Print, in exact form, the lines below from the one containing "ROPE_THETA = 500000.0" through the one containing "N_EXPERTS, D_MODEL, 2", and omit all others.

/---

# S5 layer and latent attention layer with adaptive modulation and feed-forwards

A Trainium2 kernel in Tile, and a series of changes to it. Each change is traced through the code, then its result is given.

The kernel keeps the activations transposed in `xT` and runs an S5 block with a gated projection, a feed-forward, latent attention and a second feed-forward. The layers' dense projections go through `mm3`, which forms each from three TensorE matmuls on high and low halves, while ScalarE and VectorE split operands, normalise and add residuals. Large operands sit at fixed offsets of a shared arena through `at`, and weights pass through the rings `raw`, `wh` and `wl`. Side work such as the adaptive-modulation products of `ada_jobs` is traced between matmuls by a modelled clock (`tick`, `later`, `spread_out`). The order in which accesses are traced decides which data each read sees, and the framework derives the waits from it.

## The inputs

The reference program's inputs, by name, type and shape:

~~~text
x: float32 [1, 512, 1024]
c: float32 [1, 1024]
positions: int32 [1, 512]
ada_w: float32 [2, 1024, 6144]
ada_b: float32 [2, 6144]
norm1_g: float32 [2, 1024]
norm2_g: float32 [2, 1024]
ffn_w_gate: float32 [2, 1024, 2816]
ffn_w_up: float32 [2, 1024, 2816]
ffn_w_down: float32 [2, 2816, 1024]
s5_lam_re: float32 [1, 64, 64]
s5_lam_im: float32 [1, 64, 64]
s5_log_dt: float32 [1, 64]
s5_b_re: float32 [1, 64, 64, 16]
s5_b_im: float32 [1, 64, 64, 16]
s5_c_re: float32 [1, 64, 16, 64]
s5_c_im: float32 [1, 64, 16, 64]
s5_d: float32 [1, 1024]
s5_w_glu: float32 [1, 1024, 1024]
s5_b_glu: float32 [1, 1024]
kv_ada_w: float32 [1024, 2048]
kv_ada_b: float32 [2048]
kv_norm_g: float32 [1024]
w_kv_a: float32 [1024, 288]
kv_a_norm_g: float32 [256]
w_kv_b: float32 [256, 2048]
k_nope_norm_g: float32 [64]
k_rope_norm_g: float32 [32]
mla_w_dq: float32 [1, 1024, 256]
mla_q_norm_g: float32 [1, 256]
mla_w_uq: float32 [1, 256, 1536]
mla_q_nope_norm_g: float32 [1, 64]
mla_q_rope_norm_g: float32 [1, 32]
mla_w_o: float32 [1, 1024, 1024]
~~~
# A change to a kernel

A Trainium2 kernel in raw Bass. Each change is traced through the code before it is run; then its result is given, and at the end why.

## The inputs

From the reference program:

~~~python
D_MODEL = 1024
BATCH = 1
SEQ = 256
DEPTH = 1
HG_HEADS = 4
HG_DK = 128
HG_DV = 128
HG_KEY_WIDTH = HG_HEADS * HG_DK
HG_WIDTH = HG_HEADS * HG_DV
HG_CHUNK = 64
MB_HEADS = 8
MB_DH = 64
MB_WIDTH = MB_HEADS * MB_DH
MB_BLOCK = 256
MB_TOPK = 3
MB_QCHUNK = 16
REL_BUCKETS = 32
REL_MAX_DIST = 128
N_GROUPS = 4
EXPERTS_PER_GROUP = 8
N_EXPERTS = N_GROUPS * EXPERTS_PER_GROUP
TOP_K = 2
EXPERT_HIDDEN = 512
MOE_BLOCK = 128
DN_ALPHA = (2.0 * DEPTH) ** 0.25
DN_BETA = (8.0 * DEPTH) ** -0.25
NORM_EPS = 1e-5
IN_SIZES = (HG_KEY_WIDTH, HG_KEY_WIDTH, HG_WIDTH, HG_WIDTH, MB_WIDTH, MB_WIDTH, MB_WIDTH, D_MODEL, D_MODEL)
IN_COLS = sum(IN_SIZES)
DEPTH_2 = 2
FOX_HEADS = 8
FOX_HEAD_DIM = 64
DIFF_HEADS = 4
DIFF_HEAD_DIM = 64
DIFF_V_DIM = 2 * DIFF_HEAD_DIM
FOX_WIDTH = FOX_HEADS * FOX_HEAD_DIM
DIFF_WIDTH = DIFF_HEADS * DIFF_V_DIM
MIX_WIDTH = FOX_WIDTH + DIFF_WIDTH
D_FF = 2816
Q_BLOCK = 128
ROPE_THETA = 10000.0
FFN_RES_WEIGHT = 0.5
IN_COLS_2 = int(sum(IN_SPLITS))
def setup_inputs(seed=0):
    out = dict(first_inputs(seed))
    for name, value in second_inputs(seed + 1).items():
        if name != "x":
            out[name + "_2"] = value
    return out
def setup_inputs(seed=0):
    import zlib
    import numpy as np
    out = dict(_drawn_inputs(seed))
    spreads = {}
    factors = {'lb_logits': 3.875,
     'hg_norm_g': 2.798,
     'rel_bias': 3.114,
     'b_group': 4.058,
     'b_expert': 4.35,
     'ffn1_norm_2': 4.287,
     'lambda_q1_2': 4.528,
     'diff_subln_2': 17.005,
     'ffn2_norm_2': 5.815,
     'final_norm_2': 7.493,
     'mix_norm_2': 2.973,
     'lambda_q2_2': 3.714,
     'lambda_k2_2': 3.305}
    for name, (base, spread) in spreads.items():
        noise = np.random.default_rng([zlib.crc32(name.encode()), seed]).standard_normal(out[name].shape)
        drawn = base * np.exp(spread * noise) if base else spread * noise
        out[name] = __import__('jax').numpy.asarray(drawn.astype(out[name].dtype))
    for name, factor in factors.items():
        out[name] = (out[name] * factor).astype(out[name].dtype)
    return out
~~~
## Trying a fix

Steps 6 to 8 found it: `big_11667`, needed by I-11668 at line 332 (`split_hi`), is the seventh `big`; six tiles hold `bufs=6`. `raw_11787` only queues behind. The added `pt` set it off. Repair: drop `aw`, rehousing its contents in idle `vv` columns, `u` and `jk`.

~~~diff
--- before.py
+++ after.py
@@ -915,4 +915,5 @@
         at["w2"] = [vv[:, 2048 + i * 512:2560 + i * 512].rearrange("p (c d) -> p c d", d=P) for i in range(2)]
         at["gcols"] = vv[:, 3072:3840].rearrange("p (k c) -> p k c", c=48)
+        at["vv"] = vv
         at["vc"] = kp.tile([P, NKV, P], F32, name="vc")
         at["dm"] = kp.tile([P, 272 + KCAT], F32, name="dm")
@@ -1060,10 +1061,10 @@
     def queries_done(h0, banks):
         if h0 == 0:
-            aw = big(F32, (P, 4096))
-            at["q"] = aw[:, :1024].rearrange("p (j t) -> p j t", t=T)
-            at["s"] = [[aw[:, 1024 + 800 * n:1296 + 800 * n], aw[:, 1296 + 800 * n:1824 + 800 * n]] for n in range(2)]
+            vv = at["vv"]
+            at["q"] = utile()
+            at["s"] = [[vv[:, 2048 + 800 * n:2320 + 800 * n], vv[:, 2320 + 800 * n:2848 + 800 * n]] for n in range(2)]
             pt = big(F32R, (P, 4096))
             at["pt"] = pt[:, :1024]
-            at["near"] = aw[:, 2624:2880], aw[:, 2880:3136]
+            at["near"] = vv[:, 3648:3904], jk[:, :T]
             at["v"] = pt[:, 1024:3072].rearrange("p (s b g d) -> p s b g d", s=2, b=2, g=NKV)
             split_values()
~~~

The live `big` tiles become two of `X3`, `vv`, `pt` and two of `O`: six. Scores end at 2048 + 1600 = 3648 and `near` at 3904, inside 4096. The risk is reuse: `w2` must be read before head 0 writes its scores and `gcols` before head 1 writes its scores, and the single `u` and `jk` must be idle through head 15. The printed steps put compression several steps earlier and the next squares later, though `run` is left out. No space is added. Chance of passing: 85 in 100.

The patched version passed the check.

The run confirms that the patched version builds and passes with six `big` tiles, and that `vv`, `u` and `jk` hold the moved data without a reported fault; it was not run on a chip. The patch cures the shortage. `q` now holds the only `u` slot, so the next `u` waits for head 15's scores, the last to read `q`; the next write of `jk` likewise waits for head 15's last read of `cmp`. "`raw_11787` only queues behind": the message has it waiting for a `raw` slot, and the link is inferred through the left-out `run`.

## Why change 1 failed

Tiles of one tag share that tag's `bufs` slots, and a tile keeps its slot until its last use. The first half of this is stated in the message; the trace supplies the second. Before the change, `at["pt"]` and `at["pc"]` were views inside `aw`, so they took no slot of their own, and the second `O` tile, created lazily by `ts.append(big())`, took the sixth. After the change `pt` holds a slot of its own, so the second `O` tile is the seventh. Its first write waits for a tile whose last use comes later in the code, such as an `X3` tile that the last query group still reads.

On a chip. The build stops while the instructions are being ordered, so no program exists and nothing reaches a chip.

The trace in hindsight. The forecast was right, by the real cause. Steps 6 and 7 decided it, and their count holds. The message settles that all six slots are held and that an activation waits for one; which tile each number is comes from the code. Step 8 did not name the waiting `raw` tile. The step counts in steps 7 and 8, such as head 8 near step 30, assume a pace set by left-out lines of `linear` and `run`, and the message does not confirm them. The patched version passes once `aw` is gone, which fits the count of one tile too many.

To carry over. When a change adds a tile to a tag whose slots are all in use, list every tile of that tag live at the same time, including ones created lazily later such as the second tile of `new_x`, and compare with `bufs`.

\---
/---

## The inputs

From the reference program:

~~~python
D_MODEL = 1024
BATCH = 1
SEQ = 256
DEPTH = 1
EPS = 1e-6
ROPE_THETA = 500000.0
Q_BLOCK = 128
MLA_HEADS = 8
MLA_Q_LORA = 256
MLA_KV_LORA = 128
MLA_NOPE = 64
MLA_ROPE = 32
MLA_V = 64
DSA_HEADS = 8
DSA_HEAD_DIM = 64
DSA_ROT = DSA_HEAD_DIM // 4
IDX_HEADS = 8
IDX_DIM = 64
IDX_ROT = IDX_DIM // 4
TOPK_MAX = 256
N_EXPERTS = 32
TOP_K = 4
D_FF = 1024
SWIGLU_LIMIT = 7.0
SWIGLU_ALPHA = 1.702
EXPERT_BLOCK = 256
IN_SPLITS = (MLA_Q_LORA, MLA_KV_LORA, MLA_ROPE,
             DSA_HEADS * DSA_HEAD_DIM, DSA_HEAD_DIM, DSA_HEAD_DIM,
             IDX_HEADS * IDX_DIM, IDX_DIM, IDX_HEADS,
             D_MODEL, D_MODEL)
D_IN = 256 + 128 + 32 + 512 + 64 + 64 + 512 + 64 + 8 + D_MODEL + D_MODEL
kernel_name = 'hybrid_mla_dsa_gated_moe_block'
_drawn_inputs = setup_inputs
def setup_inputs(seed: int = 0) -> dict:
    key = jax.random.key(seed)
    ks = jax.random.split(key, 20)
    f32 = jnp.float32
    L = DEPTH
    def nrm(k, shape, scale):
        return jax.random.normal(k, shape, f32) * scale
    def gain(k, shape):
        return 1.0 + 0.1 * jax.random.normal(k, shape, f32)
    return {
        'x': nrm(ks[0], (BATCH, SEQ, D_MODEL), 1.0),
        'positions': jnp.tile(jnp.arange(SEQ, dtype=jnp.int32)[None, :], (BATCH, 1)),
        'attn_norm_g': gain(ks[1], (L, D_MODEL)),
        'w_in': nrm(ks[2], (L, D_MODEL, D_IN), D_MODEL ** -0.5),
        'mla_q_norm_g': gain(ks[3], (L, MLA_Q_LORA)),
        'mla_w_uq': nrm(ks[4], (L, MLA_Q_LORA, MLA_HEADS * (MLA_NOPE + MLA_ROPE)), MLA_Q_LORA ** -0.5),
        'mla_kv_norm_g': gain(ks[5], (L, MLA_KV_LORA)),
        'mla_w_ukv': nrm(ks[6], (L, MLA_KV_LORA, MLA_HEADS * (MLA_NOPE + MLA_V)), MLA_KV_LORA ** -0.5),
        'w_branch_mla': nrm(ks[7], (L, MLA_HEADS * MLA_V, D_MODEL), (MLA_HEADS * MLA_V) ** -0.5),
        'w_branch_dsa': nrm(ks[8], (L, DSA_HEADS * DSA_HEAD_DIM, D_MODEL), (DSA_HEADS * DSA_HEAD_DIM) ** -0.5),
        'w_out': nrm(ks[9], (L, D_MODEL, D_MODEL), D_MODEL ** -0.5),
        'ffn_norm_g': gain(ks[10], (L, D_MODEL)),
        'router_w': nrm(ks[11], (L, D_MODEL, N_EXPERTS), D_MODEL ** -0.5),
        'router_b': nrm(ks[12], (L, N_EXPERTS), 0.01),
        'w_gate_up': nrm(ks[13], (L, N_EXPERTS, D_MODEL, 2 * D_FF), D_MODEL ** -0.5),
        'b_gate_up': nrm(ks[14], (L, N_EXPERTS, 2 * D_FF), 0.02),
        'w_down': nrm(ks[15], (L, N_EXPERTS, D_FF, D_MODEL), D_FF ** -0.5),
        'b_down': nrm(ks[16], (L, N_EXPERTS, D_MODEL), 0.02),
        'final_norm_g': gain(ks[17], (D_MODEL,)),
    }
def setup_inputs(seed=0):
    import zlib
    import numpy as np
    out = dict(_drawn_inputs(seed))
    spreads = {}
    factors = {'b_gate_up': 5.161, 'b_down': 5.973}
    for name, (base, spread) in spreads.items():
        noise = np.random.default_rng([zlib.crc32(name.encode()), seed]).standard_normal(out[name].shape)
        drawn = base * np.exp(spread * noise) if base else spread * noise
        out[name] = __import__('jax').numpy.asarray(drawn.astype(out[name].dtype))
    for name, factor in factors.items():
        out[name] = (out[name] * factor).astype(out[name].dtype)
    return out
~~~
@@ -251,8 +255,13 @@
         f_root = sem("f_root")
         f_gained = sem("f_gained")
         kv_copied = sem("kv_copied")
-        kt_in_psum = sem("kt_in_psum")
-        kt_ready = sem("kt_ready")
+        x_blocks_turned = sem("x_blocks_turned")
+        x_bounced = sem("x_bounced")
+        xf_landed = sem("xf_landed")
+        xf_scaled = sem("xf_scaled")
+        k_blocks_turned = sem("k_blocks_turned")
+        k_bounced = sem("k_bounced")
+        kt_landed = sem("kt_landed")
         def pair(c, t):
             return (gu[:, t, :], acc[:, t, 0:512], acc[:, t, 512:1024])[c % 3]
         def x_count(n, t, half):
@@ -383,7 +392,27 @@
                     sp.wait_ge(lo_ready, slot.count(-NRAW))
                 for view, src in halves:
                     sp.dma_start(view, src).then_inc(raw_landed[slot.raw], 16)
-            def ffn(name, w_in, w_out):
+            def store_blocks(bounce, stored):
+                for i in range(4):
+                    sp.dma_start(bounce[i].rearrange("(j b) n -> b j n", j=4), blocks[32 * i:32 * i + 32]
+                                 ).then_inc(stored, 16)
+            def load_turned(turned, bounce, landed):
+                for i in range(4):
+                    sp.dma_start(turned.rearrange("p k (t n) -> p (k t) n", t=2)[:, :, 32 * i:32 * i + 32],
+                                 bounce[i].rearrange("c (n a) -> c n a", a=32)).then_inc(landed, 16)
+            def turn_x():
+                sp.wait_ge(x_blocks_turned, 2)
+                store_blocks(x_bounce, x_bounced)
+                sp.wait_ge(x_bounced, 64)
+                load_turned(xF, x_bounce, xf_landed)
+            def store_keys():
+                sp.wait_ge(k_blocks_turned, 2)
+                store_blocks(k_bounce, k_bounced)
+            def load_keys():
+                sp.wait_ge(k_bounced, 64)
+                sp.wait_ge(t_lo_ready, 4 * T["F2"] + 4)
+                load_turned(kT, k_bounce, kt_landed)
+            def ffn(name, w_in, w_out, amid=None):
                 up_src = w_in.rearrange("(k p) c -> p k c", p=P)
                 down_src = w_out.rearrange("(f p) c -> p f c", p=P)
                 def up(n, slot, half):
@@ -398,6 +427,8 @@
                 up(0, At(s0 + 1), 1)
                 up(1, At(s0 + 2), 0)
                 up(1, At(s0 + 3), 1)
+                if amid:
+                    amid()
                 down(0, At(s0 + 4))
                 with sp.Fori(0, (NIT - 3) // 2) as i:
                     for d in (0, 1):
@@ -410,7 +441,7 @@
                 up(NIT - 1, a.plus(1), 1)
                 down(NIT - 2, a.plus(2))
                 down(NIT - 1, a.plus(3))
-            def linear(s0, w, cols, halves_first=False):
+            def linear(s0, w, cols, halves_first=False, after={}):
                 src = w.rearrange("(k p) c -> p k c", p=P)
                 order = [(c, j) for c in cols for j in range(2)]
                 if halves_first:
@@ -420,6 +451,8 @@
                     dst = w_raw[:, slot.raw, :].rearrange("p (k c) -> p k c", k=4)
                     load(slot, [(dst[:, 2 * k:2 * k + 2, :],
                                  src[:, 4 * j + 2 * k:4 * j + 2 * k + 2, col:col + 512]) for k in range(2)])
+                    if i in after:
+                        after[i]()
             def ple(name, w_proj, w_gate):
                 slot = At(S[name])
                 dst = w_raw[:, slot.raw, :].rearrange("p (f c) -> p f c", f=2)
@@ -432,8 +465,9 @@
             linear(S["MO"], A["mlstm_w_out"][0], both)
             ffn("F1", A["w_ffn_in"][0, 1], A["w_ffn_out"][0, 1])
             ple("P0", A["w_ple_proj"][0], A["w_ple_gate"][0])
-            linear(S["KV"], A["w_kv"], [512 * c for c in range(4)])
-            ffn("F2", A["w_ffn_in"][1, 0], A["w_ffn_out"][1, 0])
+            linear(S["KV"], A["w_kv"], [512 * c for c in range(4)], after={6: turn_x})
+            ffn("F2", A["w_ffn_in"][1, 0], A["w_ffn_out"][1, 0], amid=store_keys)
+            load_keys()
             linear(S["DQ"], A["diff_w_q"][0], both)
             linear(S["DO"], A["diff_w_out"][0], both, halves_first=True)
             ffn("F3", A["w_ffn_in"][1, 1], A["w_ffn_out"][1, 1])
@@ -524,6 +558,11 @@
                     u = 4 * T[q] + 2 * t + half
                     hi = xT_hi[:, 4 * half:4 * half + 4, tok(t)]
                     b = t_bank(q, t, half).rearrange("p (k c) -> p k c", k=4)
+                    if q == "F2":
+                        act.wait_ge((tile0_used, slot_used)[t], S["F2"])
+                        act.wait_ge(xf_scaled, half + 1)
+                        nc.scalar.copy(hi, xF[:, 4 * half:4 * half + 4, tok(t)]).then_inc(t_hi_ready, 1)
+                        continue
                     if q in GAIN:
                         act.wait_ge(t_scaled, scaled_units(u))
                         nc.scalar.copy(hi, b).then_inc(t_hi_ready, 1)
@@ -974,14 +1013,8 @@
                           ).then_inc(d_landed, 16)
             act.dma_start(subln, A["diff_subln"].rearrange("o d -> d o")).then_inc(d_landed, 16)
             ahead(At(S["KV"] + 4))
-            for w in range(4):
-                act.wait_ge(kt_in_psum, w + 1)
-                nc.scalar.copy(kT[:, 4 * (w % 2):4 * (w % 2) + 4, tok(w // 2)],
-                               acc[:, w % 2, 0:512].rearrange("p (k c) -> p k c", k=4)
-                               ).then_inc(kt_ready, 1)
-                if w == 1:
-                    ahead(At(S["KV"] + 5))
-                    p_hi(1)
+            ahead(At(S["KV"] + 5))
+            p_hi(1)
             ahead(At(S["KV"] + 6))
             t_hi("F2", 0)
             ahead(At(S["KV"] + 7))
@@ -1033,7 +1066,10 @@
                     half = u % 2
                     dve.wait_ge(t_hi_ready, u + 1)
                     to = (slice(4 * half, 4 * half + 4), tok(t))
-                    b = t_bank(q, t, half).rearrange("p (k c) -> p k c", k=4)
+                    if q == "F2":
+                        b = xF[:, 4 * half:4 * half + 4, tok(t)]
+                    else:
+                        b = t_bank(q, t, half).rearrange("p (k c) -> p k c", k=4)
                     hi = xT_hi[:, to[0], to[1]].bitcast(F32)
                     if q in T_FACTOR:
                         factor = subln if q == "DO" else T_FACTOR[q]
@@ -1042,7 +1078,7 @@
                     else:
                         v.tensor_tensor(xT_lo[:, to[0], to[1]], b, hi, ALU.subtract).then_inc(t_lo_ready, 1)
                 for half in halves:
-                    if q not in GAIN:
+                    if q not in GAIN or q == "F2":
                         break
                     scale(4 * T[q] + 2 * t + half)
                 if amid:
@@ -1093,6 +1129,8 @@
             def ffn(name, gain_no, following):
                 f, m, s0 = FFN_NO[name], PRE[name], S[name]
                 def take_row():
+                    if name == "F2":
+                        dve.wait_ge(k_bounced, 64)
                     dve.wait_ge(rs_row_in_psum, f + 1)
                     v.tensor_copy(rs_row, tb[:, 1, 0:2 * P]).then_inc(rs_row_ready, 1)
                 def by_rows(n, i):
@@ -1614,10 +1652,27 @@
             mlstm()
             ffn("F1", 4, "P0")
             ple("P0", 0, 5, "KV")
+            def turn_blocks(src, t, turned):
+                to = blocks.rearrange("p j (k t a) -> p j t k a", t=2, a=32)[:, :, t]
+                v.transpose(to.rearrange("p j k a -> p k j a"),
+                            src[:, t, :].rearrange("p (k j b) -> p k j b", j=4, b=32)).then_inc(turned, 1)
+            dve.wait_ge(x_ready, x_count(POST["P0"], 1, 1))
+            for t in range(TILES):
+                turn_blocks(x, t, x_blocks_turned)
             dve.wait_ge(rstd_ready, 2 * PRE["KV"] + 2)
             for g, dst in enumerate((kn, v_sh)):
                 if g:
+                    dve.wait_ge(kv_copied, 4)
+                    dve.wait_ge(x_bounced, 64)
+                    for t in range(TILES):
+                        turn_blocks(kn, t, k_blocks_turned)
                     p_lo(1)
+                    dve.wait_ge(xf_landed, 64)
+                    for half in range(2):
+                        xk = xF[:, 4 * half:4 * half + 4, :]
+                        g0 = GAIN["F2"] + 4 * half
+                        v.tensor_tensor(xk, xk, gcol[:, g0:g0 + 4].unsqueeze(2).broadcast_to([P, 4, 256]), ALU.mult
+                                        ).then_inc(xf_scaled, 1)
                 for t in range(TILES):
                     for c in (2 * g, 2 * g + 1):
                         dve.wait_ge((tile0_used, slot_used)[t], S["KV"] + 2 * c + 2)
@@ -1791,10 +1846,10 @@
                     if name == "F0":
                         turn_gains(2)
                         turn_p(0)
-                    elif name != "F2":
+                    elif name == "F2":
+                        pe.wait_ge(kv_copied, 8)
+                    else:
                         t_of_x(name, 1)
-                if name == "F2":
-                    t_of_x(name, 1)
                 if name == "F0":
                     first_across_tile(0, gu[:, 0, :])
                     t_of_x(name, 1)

\---

RESPONSE TO THIS EXERCISE.
ROPE_THETA = 500000.0
Q_BLOCK = 128
MLA_HEADS = 8
MLA_Q_LORA = 256
MLA_KV_LORA = 128
MLA_NOPE = 64
MLA_ROPE = 32
MLA_V = 64
DSA_HEADS = 8
DSA_HEAD_DIM = 64
DSA_ROT = DSA_HEAD_DIM // 4
IDX_HEADS = 8
IDX_DIM = 64
IDX_ROT = IDX_DIM // 4
TOPK_MAX = 256
N_EXPERTS = 32
TOP_K = 4
D_FF = 1024
SWIGLU_LIMIT = 7.0
SWIGLU_ALPHA = 1.702
EXPERT_BLOCK = 256
IN_SPLITS = (MLA_Q_LORA, MLA_KV_LORA, MLA_ROPE,
             DSA_HEADS * DSA_HEAD_DIM, DSA_HEAD_DIM, DSA_HEAD_DIM,
             IDX_HEADS * IDX_DIM, IDX_DIM, IDX_HEADS,
             D_MODEL, D_MODEL)
D_IN = 256 + 128 + 32 + 512 + 64 + 64 + 512 + 64 + 8 + D_MODEL + D_MODEL
kernel_name = 'hybrid_mla_dsa_gated_moe_block'
_drawn_inputs = setup_inputs
def setup_inputs(seed: int = 0) -> dict:
    key = jax.random.key(seed)
    ks = jax.random.split(key, 20)
    f32 = jnp.float32
    L = DEPTH
    def nrm(k, shape, scale):
        return jax.random.normal(k, shape, f32) * scale
    def gain(k, shape):
        return 1.0 + 0.1 * jax.random.normal(k, shape, f32)
    return {
        'x': nrm(ks[0], (BATCH, SEQ, D_MODEL), 1.0),
        'positions': jnp.tile(jnp.arange(SEQ, dtype=jnp.int32)[None, :], (BATCH, 1)),
        'attn_norm_g': gain(ks[1], (L, D_MODEL)),
        'w_in': nrm(ks[2], (L, D_MODEL, D_IN), D_MODEL ** -0.5),
        'mla_q_norm_g': gain(ks[3], (L, MLA_Q_LORA)),
        'mla_w_uq': nrm(ks[4], (L, MLA_Q_LORA, MLA_HEADS * (MLA_NOPE + MLA_ROPE)), MLA_Q_LORA ** -0.5),
        'mla_kv_norm_g': gain(ks[5], (L, MLA_KV_LORA)),
        'mla_w_ukv': nrm(ks[6], (L, MLA_KV_LORA, MLA_HEADS * (MLA_NOPE + MLA_V)), MLA_KV_LORA ** -0.5),
        'w_branch_mla': nrm(ks[7], (L, MLA_HEADS * MLA_V, D_MODEL), (MLA_HEADS * MLA_V) ** -0.5),
        'w_branch_dsa': nrm(ks[8], (L, DSA_HEADS * DSA_HEAD_DIM, D_MODEL), (DSA_HEADS * DSA_HEAD_DIM) ** -0.5),
        'w_out': nrm(ks[9], (L, D_MODEL, D_MODEL), D_MODEL ** -0.5),
        'ffn_norm_g': gain(ks[10], (L, D_MODEL)),
        'router_w': nrm(ks[11], (L, D_MODEL, N_EXPERTS), D_MODEL ** -0.5),
        'router_b': nrm(ks[12], (L, N_EXPERTS), 0.01),
        'w_gate_up': nrm(ks[13], (L, N_EXPERTS, D_MODEL, 2 * D_FF), D_MODEL ** -0.5),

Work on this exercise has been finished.